■ **Task directions**:
Reproduce word for word, from the entries below, the line with "B = pscr[:, 1, :]", the line with "wb = seglen", and every line between them, and nothing more.

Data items
=-=-=

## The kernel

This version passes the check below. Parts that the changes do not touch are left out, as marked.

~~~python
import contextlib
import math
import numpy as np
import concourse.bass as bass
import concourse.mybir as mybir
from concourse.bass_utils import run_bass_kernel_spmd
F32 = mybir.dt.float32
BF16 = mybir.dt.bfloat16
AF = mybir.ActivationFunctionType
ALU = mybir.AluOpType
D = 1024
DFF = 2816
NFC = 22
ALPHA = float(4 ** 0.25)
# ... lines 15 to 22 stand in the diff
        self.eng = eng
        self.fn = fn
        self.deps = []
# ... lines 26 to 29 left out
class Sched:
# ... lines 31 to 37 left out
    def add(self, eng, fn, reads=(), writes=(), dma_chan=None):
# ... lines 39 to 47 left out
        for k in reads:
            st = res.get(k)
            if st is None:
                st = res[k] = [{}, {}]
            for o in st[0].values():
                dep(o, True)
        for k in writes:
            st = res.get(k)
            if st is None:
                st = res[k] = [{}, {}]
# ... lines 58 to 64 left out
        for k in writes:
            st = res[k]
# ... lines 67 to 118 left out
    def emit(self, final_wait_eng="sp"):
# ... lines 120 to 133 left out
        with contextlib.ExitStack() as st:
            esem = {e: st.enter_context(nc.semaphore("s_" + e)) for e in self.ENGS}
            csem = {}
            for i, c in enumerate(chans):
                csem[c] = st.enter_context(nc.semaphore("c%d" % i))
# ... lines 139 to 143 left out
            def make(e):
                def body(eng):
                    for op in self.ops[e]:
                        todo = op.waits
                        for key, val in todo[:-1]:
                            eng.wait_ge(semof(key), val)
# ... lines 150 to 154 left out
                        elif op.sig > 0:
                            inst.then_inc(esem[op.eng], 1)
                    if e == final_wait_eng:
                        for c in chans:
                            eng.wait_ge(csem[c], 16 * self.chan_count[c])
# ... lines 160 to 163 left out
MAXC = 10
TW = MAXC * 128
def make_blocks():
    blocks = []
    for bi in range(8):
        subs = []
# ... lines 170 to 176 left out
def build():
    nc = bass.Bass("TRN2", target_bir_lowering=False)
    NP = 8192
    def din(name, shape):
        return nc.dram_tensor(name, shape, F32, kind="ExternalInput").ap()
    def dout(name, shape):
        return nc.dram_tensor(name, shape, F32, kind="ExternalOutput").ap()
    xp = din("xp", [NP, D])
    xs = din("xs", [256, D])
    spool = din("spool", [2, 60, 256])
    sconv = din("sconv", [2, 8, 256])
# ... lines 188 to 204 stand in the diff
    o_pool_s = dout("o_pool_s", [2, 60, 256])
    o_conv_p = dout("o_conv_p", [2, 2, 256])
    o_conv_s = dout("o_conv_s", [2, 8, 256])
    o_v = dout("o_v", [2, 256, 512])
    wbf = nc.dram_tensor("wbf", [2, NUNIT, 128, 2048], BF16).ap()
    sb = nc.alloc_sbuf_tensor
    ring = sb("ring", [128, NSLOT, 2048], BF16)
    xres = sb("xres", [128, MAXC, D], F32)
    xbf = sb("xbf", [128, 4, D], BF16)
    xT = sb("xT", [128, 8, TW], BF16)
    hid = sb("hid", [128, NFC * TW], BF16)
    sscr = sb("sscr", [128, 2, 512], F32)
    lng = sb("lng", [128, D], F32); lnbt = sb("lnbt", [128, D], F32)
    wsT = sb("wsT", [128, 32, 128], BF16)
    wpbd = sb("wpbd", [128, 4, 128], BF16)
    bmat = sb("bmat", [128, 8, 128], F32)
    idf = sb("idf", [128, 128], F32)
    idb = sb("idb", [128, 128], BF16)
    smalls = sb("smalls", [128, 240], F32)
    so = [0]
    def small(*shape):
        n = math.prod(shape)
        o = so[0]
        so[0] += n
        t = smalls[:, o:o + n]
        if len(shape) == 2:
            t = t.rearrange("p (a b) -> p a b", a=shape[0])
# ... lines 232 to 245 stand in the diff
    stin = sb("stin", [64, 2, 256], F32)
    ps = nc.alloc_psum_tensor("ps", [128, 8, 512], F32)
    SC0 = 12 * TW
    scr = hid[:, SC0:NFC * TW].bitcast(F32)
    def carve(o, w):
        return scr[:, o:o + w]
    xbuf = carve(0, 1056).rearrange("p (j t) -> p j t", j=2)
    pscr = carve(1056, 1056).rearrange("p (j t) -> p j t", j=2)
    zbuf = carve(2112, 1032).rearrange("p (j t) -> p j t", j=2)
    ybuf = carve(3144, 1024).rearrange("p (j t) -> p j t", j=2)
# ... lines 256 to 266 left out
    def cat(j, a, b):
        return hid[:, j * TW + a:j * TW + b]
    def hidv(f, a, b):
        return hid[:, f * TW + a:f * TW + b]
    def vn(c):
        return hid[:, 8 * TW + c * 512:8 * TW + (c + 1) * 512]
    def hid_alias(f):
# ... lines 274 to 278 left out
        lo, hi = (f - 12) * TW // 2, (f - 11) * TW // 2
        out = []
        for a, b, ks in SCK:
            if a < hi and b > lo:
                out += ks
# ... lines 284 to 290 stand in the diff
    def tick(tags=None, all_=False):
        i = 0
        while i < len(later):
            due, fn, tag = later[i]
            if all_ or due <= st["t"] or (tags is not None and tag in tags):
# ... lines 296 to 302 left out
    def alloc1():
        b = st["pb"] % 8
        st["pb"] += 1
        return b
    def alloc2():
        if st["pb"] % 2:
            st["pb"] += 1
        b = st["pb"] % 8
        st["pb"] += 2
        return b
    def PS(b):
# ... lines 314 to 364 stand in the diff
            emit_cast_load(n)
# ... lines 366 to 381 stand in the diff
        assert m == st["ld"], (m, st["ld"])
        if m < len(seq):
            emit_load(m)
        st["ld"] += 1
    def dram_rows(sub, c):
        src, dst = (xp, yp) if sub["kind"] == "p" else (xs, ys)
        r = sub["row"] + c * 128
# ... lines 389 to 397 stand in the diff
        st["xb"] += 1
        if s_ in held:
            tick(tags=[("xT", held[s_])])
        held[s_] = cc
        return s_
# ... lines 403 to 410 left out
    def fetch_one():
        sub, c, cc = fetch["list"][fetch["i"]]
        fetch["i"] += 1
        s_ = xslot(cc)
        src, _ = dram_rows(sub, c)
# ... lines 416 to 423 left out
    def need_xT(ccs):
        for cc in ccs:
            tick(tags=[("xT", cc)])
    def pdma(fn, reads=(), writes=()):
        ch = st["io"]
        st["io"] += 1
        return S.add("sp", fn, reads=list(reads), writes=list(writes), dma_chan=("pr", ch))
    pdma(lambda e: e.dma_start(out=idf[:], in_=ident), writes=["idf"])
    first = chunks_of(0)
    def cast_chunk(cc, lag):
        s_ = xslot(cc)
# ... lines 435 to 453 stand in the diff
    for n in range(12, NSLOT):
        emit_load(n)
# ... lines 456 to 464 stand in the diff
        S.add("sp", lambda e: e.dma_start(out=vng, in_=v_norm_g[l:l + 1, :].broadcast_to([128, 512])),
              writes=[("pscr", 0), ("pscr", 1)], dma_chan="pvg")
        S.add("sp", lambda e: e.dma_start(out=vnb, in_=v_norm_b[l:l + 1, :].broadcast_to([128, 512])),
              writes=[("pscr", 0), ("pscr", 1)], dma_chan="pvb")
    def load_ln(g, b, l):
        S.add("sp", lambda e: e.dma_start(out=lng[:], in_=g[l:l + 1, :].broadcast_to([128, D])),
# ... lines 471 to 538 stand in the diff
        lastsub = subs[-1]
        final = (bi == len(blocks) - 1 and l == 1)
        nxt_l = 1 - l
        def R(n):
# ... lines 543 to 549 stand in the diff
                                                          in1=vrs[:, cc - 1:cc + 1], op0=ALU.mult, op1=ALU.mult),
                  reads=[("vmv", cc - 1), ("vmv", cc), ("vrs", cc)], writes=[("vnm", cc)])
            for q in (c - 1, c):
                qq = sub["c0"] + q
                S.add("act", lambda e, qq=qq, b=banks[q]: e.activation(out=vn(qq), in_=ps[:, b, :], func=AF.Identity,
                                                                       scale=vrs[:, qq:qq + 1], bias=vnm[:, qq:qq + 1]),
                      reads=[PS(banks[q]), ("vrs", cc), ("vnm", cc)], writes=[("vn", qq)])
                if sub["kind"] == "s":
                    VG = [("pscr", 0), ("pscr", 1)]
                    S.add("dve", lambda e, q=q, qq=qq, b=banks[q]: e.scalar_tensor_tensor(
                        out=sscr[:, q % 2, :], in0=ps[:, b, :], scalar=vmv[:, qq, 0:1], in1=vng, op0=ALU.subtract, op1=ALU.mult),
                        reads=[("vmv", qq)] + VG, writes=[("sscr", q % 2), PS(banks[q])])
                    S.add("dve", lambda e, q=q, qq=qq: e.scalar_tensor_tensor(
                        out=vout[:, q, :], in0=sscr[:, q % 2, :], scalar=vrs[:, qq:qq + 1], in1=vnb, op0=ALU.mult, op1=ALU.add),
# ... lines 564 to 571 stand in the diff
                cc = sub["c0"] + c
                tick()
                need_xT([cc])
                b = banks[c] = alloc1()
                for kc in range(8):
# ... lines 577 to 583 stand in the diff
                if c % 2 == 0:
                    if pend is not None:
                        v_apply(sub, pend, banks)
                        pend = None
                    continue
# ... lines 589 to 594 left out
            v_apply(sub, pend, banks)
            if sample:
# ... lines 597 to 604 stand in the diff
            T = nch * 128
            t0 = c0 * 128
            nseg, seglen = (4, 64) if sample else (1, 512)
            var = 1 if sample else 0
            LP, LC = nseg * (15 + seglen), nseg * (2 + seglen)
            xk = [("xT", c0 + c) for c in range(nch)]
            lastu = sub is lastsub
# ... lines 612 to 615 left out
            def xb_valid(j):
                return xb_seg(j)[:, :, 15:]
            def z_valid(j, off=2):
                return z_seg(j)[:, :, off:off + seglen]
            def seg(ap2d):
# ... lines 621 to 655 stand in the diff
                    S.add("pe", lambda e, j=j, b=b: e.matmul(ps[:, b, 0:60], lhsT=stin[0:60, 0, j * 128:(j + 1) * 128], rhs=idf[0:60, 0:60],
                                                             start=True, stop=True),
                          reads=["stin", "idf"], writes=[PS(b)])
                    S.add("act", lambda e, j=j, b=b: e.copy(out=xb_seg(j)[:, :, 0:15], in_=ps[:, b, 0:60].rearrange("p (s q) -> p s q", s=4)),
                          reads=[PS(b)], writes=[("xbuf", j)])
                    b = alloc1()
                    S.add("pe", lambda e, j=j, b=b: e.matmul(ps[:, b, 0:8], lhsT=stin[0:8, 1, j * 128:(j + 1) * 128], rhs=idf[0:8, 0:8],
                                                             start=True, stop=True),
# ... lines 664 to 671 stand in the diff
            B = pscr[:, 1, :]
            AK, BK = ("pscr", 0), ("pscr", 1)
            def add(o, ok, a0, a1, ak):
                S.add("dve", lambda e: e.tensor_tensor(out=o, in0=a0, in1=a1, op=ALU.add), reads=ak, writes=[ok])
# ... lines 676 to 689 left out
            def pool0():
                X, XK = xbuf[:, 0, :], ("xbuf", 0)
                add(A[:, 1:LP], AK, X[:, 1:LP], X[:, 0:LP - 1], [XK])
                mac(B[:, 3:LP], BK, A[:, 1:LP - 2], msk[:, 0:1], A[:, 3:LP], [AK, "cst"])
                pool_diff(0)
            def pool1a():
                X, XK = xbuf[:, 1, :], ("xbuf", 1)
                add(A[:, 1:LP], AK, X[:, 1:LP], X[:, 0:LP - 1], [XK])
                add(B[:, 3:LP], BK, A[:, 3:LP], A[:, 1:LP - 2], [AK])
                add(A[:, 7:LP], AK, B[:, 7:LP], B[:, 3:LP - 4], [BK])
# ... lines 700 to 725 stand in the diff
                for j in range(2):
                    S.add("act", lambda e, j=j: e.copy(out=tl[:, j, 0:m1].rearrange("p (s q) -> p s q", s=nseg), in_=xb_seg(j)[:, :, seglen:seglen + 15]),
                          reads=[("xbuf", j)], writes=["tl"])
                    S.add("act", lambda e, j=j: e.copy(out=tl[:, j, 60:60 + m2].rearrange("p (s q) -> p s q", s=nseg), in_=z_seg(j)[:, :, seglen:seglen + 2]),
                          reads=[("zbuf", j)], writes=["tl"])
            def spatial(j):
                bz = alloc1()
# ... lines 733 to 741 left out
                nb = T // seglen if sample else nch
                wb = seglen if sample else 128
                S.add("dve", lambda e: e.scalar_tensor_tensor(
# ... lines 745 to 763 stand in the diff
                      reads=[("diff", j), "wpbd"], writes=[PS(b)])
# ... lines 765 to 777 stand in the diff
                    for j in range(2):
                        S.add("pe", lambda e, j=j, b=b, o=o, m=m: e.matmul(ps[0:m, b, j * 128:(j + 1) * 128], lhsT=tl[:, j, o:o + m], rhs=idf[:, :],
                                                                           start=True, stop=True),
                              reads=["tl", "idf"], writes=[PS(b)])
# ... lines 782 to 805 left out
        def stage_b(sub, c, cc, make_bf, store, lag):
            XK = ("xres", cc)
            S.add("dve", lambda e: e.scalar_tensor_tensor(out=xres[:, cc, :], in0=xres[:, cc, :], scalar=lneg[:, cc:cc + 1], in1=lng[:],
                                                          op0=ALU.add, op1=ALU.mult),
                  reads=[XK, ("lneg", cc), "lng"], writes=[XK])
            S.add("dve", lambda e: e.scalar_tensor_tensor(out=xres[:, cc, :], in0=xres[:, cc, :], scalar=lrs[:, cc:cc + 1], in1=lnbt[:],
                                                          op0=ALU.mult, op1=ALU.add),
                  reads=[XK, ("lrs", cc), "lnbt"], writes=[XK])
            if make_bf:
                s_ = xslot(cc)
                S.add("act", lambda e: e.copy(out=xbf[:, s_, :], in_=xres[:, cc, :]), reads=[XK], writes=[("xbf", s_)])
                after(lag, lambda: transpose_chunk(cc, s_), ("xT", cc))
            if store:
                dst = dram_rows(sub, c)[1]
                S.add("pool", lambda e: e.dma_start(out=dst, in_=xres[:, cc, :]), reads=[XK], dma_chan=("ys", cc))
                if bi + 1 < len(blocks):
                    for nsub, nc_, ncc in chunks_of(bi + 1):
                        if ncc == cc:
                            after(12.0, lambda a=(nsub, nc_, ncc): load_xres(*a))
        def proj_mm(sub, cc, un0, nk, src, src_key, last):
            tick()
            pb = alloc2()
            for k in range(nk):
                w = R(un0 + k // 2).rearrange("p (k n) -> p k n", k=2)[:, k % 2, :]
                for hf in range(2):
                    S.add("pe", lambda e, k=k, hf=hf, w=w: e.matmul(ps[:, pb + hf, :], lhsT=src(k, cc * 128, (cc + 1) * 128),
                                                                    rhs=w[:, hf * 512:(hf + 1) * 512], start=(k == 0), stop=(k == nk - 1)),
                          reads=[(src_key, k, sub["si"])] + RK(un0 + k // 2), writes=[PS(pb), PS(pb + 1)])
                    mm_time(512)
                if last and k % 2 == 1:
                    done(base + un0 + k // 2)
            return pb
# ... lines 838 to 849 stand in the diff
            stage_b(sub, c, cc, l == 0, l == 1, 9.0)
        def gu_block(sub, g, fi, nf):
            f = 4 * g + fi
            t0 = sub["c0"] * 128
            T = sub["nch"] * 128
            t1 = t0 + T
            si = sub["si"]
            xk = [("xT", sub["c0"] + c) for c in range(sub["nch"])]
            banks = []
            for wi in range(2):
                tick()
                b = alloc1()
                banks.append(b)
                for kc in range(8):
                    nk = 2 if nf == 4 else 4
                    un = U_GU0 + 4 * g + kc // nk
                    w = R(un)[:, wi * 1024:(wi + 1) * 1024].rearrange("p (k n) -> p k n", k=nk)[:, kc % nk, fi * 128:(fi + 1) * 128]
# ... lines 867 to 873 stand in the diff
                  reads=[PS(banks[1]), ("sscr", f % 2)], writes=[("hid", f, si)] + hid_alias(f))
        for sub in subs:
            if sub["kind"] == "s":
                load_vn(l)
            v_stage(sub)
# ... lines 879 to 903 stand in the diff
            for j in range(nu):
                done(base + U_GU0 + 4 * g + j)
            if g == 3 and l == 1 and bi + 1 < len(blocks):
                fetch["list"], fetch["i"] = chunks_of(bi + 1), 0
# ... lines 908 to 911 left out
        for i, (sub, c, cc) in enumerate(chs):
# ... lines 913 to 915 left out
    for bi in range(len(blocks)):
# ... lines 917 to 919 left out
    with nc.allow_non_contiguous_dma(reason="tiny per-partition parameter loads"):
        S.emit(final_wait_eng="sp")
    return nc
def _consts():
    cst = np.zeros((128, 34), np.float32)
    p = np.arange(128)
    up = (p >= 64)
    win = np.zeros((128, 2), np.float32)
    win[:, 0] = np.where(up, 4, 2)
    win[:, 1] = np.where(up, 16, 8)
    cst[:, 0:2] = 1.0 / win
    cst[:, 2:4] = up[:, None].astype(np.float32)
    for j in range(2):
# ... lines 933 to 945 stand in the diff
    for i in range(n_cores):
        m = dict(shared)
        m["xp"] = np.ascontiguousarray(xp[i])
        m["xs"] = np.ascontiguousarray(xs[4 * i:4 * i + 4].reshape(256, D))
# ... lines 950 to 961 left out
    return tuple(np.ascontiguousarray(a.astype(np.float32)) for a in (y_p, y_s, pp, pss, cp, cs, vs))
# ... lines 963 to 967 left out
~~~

=-=-=

■ **Answer box**:
            B = pscr[:, 1, :]
            AK, BK = ("pscr", 0), ("pscr", 1)
            def add(o, ok, a0, a1, ak):
                S.add("dve", lambda e: e.tensor_tensor(out=o, in0=a0, in1=a1, op=ALU.add), reads=ak, writes=[ok])
# ... lines 676 to 689 left out
            def pool0():
                X, XK = xbuf[:, 0, :], ("xbuf", 0)
                add(A[:, 1:LP], AK, X[:, 1:LP], X[:, 0:LP - 1], [XK])
                mac(B[:, 3:LP], BK, A[:, 1:LP - 2], msk[:, 0:1], A[:, 3:LP], [AK, "cst"])
                pool_diff(0)
            def pool1a():
                X, XK = xbuf[:, 1, :], ("xbuf", 1)
                add(A[:, 1:LP], AK, X[:, 1:LP], X[:, 0:LP - 1], [XK])
                add(B[:, 3:LP], BK, A[:, 3:LP], A[:, 1:LP - 2], [AK])
                add(A[:, 7:LP], AK, B[:, 7:LP], B[:, 3:LP - 4], [BK])
# ... lines 700 to 725 stand in the diff
                for j in range(2):
                    S.add("act", lambda e, j=j: e.copy(out=tl[:, j, 0:m1].rearrange("p (s q) -> p s q", s=nseg), in_=xb_seg(j)[:, :, seglen:seglen + 15]),
                          reads=[("xbuf", j)], writes=["tl"])
                    S.add("act", lambda e, j=j: e.copy(out=tl[:, j, 60:60 + m2].rearrange("p (s q) -> p s q", s=nseg), in_=z_seg(j)[:, :, seglen:seglen + 2]),
                          reads=[("zbuf", j)], writes=["tl"])
            def spatial(j):
                bz = alloc1()
# ... lines 733 to 741 left out
                nb = T // seglen if sample else nch
                wb = seglen if sample else 128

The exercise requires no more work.